Supplied records: Begin
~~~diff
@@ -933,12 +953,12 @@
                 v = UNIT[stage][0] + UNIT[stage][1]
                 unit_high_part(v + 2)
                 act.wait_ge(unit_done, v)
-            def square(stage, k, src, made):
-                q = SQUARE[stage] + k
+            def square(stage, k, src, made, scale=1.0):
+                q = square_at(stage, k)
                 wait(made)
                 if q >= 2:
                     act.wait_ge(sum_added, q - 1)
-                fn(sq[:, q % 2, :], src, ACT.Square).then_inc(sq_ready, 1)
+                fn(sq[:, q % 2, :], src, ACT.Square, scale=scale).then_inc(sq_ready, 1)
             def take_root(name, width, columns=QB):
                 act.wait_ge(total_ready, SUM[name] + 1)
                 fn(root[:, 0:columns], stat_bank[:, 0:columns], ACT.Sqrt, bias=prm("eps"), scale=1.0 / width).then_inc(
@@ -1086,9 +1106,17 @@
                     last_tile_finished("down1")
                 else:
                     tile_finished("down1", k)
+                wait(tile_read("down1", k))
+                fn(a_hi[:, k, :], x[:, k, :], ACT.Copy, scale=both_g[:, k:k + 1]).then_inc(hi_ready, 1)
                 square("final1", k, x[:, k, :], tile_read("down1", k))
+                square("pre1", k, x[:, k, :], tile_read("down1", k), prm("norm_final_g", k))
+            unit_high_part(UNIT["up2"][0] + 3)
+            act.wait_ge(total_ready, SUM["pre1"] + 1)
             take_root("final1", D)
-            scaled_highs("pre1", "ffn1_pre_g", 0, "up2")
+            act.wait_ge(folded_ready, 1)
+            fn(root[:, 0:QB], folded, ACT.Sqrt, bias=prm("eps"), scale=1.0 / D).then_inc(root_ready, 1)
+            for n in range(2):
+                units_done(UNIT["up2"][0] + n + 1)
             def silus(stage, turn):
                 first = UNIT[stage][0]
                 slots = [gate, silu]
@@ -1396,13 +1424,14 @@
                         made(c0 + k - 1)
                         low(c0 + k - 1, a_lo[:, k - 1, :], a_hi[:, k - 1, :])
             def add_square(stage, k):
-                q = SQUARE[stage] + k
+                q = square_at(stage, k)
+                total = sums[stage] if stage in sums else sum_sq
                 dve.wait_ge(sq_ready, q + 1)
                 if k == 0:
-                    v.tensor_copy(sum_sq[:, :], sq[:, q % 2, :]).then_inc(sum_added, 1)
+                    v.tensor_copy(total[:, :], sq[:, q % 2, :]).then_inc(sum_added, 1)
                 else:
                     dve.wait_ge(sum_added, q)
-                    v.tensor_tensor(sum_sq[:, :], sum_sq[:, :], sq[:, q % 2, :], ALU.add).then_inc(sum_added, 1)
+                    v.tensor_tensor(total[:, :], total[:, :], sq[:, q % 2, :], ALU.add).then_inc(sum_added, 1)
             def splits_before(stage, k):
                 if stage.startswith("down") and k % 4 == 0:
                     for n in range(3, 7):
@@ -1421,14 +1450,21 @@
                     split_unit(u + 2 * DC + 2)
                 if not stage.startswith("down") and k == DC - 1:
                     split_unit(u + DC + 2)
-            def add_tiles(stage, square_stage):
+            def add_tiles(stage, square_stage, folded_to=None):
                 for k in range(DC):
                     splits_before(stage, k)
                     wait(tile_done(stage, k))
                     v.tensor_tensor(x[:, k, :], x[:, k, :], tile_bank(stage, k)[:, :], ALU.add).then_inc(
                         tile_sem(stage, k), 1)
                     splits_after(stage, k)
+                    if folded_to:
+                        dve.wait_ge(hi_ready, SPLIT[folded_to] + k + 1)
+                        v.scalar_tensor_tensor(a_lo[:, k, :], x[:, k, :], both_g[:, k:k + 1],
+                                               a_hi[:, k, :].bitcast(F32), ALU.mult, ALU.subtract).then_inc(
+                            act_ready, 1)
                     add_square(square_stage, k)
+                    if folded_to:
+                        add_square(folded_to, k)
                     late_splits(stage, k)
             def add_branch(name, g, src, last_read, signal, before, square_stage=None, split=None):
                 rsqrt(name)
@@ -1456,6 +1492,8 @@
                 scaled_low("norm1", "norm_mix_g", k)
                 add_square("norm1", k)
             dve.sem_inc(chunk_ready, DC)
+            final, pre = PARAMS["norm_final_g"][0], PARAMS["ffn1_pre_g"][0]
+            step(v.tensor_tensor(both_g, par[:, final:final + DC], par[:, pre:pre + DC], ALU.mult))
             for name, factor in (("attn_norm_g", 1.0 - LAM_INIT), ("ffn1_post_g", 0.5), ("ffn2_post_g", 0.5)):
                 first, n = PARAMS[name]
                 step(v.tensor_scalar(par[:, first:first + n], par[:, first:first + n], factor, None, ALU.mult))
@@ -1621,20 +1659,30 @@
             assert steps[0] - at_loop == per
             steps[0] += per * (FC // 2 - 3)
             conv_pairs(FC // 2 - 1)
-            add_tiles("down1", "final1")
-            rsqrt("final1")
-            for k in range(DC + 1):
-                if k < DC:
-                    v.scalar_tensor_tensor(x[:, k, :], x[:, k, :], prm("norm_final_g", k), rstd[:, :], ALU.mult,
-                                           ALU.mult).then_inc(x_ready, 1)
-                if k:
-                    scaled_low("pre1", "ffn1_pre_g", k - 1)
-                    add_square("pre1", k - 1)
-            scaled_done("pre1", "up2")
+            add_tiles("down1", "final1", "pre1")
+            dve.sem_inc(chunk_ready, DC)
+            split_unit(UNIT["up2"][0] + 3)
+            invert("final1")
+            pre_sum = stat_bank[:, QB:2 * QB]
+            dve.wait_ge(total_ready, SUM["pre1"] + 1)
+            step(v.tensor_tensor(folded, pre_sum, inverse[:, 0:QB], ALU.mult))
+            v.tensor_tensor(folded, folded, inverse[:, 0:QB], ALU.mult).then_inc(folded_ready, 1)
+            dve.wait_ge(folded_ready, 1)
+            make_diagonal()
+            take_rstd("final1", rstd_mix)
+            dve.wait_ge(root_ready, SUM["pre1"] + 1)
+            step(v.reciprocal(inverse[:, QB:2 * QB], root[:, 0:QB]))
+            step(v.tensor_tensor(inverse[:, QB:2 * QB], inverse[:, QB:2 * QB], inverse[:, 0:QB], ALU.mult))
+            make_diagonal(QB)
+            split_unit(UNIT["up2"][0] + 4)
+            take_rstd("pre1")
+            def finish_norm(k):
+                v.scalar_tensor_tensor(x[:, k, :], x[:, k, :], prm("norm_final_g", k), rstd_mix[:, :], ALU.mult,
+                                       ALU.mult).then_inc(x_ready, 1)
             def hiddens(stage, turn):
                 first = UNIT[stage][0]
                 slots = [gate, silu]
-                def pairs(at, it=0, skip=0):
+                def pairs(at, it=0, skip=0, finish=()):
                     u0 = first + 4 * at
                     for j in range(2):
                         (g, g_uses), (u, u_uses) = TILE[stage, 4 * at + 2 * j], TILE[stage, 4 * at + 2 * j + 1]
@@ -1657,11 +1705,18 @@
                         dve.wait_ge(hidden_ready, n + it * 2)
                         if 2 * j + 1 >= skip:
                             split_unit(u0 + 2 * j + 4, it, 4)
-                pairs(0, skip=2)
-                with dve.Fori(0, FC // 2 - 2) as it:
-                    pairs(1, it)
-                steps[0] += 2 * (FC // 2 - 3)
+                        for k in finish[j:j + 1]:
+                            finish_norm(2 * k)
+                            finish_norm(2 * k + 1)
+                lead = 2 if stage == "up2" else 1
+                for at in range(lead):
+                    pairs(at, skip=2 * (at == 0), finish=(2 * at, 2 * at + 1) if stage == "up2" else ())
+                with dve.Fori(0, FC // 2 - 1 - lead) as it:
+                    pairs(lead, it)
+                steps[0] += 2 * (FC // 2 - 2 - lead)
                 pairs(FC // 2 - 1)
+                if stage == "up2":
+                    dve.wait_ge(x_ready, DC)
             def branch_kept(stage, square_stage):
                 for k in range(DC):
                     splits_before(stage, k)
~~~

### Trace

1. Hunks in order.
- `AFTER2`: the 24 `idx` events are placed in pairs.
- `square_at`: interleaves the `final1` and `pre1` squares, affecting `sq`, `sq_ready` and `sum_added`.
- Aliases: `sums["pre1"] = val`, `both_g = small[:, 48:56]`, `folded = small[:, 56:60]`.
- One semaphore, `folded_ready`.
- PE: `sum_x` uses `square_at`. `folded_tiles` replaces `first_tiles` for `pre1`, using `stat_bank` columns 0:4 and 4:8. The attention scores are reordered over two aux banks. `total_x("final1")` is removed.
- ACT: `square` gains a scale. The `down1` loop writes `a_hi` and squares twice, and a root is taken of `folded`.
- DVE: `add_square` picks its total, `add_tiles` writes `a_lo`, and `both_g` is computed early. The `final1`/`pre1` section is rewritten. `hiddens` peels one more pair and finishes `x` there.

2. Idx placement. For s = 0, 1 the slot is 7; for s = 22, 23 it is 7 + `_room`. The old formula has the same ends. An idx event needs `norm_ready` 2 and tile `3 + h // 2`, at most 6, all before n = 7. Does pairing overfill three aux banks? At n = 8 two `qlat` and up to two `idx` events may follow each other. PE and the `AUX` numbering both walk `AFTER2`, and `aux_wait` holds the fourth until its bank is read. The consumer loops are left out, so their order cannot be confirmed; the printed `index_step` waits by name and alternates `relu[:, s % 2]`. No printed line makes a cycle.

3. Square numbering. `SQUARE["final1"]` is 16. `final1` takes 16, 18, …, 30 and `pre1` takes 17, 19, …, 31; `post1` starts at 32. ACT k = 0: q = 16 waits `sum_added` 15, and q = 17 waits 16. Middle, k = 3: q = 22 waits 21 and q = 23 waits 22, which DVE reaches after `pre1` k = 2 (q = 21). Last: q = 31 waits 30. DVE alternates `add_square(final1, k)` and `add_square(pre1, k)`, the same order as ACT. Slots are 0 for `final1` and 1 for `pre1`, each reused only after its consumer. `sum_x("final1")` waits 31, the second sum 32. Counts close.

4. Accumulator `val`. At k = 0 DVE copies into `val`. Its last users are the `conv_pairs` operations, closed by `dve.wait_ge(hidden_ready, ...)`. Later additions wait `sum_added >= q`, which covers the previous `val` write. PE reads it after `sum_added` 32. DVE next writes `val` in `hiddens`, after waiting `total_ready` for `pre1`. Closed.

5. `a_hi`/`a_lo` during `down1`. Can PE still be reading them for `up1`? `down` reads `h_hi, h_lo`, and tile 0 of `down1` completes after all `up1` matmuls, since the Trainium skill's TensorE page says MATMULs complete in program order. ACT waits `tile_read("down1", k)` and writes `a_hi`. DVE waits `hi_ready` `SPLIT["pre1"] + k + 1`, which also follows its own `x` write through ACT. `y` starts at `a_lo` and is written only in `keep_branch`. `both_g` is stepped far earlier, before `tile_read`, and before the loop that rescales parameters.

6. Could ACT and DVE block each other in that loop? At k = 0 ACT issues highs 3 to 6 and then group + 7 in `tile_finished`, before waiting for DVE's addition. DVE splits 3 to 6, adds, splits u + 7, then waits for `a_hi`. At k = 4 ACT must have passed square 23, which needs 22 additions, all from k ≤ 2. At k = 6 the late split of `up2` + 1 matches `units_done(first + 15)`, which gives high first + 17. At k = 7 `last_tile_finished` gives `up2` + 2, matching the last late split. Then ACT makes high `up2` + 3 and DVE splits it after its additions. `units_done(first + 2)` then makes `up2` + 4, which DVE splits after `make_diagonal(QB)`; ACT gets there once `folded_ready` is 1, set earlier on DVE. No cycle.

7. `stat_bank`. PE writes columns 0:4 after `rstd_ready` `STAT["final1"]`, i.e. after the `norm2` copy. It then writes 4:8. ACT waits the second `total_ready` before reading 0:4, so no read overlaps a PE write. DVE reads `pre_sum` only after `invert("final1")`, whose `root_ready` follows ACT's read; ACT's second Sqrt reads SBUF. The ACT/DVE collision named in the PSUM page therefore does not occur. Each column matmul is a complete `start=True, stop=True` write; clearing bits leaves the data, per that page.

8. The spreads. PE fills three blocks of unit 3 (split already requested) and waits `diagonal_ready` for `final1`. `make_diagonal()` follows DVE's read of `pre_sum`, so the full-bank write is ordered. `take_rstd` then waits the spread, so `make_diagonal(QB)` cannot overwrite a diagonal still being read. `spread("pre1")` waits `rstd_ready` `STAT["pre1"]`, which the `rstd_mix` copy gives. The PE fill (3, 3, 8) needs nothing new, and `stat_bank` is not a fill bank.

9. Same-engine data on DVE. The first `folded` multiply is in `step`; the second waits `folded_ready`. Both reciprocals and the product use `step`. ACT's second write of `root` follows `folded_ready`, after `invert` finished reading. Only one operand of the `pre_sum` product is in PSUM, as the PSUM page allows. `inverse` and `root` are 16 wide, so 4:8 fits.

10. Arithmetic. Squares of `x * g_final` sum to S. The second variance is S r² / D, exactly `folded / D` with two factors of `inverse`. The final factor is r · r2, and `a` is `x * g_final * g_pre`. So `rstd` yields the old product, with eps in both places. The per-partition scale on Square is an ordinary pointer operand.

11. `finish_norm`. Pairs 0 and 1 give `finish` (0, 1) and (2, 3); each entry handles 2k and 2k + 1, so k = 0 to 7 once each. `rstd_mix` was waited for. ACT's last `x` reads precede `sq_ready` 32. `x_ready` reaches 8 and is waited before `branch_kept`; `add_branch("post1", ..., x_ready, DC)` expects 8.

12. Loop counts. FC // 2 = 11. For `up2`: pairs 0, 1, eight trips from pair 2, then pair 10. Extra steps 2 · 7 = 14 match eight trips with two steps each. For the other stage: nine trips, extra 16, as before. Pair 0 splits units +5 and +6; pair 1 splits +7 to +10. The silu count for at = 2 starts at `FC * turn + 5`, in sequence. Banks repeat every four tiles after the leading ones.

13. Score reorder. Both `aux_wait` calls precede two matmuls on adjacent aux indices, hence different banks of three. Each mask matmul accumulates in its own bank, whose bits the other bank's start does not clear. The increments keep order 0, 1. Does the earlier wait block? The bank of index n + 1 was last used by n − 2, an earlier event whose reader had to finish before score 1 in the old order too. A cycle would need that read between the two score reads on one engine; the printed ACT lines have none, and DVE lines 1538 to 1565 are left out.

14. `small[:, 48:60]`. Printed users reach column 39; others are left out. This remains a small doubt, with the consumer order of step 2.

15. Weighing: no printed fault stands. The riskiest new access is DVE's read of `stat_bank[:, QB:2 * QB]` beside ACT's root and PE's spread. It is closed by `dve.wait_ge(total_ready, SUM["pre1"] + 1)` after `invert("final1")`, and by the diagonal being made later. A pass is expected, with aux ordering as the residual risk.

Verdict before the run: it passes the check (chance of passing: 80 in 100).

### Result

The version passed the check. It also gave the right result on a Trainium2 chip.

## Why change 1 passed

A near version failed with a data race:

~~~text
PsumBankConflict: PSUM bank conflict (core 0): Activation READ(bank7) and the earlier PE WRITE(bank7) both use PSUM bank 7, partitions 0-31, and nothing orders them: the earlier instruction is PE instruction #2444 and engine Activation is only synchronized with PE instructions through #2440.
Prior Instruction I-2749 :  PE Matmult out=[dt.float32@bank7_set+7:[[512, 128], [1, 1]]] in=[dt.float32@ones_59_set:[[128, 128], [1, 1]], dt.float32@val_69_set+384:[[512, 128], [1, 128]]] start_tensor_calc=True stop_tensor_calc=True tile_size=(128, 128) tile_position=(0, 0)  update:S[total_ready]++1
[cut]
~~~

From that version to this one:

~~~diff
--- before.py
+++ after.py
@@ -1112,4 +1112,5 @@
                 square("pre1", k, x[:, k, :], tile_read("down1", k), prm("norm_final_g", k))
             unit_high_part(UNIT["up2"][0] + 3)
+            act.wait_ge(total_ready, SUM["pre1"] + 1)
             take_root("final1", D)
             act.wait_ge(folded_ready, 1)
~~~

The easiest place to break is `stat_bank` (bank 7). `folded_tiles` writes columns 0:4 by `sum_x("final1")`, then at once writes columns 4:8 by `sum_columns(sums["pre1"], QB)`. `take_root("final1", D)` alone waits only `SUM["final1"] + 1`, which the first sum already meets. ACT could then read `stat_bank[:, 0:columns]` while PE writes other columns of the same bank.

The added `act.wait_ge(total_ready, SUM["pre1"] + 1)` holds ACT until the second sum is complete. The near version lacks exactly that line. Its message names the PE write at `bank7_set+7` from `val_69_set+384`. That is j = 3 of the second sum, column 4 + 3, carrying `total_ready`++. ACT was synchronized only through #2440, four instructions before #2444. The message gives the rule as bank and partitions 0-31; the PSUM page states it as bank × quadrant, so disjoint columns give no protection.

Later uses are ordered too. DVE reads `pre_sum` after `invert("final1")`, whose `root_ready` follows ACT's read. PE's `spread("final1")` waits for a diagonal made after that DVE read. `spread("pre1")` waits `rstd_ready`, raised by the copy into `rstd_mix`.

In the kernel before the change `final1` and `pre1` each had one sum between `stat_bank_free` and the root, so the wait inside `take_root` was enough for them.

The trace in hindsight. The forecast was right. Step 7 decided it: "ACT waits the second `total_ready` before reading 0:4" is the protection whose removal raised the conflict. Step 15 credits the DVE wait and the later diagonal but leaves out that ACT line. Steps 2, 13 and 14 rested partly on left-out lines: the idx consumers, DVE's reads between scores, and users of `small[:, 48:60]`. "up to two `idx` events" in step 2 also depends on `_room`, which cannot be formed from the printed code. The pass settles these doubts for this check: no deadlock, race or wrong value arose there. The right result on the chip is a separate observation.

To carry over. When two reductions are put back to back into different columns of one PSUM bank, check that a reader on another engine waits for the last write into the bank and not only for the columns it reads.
Supplied records: End
Task objective
Find "gains a scale." in the entries above and copy that whole line exactly, then each line after it through the line that contains "0 DVE copies".

Answer section
- ACT: `square` gains a scale. The `down1` loop writes `a_hi` and squares twice, and a root is taken of `folded`.
- DVE: `add_square` picks its total, `add_tiles` writes `a_lo`, and `both_g` is computed early. The `final1`/`pre1` section is rewritten. `hiddens` peels one more pair and finishes `x` there.

2. Idx placement. For s = 0, 1 the slot is 7; for s = 22, 23 it is 7 + `_room`. The old formula has the same ends. An idx event needs `norm_ready` 2 and tile `3 + h // 2`, at most 6, all before n = 7. Does pairing overfill three aux banks? At n = 8 two `qlat` and up to two `idx` events may follow each other. PE and the `AUX` numbering both walk `AFTER2`, and `aux_wait` holds the fourth until its bank is read. The consumer loops are left out, so their order cannot be confirmed; the printed `index_step` waits by name and alternates `relu[:, s % 2]`. No printed line makes a cycle.

3. Square numbering. `SQUARE["final1"]` is 16. `final1` takes 16, 18, …, 30 and `pre1` takes 17, 19, …, 31; `post1` starts at 32. ACT k = 0: q = 16 waits `sum_added` 15, and q = 17 waits 16. Middle, k = 3: q = 22 waits 21 and q = 23 waits 22, which DVE reaches after `pre1` k = 2 (q = 21). Last: q = 31 waits 30. DVE alternates `add_square(final1, k)` and `add_square(pre1, k)`, the same order as ACT. Slots are 0 for `final1` and 1 for `pre1`, each reused only after its consumer. `sum_x("final1")` waits 31, the second sum 32. Counts close.

4. Accumulator `val`. At k = 0 DVE copies into `val`. Its last users are the `conv_pairs` operations, closed by `dve.wait_ge(hidden_ready, ...)`. Later additions wait `sum_added >= q`, which covers the previous `val` write. PE reads it after `sum_added` 32. DVE next writes `val` in `hiddens`, after waiting `total_ready` for `pre1`. Closed.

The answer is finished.